§ Problem to work on
Return the run of lines below that opens with the line containing "numbered(units), numbered(splits), heads" and closes with the line containing "[P, BW], BF16)", keeping each one exact.

§ Data extracted from a collection
╭──

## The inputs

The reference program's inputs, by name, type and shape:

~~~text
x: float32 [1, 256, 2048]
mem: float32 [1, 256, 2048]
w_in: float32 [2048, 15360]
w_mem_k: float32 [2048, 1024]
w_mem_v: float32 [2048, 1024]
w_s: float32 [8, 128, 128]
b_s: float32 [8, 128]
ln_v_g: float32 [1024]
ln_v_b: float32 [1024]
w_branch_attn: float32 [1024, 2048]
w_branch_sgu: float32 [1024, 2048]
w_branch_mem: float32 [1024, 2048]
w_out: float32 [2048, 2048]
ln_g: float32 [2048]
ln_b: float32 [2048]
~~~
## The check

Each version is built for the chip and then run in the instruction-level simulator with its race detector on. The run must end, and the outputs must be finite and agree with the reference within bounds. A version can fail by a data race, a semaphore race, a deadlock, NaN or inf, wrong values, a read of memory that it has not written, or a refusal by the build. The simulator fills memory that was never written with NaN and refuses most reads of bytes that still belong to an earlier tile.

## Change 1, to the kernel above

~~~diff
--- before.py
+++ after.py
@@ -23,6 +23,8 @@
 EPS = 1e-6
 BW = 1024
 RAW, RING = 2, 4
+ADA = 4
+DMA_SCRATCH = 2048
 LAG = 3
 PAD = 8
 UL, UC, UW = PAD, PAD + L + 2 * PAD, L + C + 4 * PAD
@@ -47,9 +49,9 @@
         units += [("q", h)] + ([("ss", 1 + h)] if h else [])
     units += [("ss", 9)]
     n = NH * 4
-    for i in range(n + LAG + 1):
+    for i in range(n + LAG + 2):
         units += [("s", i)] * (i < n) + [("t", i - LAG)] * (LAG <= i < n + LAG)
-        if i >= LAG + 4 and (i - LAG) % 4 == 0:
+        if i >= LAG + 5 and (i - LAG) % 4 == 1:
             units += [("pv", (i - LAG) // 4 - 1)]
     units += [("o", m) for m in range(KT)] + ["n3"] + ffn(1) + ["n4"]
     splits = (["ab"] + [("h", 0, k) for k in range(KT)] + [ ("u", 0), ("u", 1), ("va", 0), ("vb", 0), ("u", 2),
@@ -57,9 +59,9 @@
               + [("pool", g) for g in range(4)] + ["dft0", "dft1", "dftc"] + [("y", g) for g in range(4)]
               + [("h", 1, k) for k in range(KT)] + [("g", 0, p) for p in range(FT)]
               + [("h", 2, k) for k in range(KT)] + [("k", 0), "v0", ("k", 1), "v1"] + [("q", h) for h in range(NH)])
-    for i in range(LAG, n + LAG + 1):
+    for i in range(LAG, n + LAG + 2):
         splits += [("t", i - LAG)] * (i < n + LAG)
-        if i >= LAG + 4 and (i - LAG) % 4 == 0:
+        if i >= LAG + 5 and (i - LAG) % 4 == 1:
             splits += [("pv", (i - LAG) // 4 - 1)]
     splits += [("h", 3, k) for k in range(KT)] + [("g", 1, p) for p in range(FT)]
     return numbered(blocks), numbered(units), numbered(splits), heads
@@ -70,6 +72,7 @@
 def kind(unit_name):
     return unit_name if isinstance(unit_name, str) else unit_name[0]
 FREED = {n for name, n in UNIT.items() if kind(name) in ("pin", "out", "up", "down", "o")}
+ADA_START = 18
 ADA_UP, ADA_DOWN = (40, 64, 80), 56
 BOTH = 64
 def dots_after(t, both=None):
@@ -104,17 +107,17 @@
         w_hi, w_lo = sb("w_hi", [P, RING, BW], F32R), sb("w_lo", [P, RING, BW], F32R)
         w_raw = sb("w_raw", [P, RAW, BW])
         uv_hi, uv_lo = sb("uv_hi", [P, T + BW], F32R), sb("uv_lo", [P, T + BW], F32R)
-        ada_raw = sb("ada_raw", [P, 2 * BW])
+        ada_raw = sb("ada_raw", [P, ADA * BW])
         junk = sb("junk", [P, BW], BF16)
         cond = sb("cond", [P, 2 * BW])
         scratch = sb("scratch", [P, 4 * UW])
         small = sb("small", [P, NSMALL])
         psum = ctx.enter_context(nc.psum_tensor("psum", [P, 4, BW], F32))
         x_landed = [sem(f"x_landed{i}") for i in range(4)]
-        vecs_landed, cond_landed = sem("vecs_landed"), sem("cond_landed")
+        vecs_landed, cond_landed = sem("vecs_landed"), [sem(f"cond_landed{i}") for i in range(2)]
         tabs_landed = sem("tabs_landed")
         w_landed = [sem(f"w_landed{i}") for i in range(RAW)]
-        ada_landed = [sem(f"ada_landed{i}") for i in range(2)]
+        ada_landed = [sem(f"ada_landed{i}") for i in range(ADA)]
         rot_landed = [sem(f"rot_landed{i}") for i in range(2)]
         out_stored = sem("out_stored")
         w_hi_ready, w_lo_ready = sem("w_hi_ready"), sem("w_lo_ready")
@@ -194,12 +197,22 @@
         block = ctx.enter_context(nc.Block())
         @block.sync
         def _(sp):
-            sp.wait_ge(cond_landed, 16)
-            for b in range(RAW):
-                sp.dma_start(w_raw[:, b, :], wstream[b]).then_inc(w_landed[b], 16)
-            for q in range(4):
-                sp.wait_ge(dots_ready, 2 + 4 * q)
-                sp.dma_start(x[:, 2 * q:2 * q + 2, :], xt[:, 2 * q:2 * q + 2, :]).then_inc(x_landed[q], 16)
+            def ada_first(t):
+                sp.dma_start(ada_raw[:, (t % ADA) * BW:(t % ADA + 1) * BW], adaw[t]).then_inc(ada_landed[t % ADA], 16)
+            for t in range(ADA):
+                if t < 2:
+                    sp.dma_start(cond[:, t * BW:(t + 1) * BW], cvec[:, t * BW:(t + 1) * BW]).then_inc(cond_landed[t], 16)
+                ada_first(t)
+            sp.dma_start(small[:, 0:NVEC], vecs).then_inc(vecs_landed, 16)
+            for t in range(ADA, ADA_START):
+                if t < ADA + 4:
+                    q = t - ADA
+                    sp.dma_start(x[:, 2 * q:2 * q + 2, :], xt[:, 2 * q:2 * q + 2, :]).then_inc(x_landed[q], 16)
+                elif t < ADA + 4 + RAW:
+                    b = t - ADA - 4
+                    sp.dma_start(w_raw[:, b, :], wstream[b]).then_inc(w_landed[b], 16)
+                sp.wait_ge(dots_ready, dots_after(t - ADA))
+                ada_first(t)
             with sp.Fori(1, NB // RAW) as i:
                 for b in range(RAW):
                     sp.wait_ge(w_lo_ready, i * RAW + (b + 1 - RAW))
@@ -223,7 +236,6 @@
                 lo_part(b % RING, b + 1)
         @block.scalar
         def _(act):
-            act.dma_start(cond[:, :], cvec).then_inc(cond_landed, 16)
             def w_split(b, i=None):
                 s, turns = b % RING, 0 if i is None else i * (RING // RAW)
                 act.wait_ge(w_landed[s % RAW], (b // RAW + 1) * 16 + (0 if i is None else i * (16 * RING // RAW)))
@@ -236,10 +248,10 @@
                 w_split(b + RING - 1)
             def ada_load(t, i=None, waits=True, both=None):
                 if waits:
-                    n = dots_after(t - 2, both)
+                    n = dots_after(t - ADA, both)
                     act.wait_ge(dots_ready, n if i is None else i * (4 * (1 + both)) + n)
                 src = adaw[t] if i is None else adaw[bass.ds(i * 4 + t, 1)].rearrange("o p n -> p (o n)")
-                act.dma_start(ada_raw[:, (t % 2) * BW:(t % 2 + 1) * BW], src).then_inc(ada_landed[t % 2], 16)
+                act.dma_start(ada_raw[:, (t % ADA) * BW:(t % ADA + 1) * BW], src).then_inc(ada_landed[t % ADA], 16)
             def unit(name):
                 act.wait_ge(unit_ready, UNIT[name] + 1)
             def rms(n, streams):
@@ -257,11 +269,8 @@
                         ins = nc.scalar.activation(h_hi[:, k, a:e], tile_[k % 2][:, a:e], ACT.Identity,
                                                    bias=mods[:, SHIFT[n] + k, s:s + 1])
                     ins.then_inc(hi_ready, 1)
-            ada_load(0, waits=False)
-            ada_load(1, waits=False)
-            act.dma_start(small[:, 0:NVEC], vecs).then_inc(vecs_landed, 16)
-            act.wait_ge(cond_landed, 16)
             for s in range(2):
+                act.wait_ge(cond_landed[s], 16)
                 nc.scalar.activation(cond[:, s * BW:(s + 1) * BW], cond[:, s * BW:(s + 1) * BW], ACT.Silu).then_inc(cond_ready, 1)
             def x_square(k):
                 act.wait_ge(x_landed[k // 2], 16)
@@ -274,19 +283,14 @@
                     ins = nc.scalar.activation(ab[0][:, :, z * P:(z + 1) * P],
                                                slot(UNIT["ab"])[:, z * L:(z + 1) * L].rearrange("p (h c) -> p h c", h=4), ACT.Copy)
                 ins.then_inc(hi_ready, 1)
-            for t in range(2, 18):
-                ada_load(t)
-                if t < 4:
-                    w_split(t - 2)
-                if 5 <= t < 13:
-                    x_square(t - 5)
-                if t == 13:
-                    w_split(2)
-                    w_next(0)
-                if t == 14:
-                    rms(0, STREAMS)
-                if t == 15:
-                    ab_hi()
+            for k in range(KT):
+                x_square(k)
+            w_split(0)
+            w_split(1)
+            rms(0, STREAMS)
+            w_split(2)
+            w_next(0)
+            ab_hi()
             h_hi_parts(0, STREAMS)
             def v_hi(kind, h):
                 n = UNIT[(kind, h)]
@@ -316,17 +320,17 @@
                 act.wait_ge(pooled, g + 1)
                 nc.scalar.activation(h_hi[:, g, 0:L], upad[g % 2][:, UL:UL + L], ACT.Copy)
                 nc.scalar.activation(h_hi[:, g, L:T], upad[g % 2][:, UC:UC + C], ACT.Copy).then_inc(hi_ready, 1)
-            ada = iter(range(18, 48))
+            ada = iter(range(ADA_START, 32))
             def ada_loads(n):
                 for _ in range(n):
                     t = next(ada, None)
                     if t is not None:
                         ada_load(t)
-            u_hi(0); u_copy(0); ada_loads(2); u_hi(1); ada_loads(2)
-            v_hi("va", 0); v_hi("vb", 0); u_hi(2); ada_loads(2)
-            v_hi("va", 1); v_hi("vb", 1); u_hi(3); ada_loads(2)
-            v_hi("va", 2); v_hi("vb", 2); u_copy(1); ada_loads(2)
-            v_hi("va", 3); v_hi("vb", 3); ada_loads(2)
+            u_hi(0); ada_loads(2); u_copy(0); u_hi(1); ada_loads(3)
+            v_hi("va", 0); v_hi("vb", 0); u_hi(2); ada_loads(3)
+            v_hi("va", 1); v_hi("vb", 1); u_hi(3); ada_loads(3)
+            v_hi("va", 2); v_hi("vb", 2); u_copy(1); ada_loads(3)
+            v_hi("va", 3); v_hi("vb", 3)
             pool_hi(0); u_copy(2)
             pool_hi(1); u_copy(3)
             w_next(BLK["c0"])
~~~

╰──

§ Answer section
     return numbered(blocks), numbered(units), numbered(splits), heads
@@ -70,6 +72,7 @@
 def kind(unit_name):
     return unit_name if isinstance(unit_name, str) else unit_name[0]
 FREED = {n for name, n in UNIT.items() if kind(name) in ("pin", "out", "up", "down", "o")}
+ADA_START = 18
 ADA_UP, ADA_DOWN = (40, 64, 80), 56
 BOTH = 64
 def dots_after(t, both=None):
@@ -104,17 +107,17 @@
         w_hi, w_lo = sb("w_hi", [P, RING, BW], F32R), sb("w_lo", [P, RING, BW], F32R)
         w_raw = sb("w_raw", [P, RAW, BW])
         uv_hi, uv_lo = sb("uv_hi", [P, T + BW], F32R), sb("uv_lo", [P, T + BW], F32R)
-        ada_raw = sb("ada_raw", [P, 2 * BW])
+        ada_raw = sb("ada_raw", [P, ADA * BW])
         junk = sb("junk", [P, BW], BF16)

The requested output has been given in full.